- Your assignment:
Starting from the line that contains "drawn = base", reproduce each line exactly through the end of the material, and include no other lines.

--- Data for review ---

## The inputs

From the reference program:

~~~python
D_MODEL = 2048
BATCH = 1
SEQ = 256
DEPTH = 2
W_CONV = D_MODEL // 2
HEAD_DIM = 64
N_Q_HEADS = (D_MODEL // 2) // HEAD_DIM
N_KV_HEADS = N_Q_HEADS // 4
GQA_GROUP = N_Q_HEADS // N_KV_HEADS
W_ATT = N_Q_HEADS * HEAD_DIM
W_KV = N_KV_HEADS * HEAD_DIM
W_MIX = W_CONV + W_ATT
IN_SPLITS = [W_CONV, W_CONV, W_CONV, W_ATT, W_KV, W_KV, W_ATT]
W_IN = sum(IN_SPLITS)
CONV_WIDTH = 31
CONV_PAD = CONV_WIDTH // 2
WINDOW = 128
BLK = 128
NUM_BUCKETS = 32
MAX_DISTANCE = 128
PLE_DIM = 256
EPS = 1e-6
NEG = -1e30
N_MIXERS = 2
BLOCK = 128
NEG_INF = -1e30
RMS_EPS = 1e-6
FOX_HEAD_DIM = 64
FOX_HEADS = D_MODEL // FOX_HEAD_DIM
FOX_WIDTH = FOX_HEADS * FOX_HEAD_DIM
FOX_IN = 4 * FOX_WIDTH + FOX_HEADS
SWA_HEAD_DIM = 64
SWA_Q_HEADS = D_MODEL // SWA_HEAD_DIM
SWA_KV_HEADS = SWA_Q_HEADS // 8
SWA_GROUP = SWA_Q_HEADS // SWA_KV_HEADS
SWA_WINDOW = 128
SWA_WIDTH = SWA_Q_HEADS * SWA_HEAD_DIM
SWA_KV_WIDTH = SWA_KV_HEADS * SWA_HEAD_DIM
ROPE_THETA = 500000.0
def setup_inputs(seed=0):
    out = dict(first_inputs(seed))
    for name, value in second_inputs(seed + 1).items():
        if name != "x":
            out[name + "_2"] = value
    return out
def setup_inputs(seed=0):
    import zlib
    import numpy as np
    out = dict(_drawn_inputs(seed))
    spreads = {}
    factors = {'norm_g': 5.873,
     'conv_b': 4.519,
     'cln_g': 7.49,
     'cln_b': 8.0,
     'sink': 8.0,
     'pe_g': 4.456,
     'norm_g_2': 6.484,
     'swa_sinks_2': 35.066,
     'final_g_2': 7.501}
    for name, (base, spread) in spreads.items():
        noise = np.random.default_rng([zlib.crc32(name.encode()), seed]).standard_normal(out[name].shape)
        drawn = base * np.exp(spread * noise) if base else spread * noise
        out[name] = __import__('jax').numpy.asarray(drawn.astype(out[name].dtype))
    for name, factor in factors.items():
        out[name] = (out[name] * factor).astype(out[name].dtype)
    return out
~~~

---

- Expected answer:
        drawn = base * np.exp(spread * noise) if base else spread * noise
        out[name] = __import__('jax').numpy.asarray(drawn.astype(out[name].dtype))
    for name, factor in factors.items():
        out[name] = (out[name] * factor).astype(out[name].dtype)
    return out
~~~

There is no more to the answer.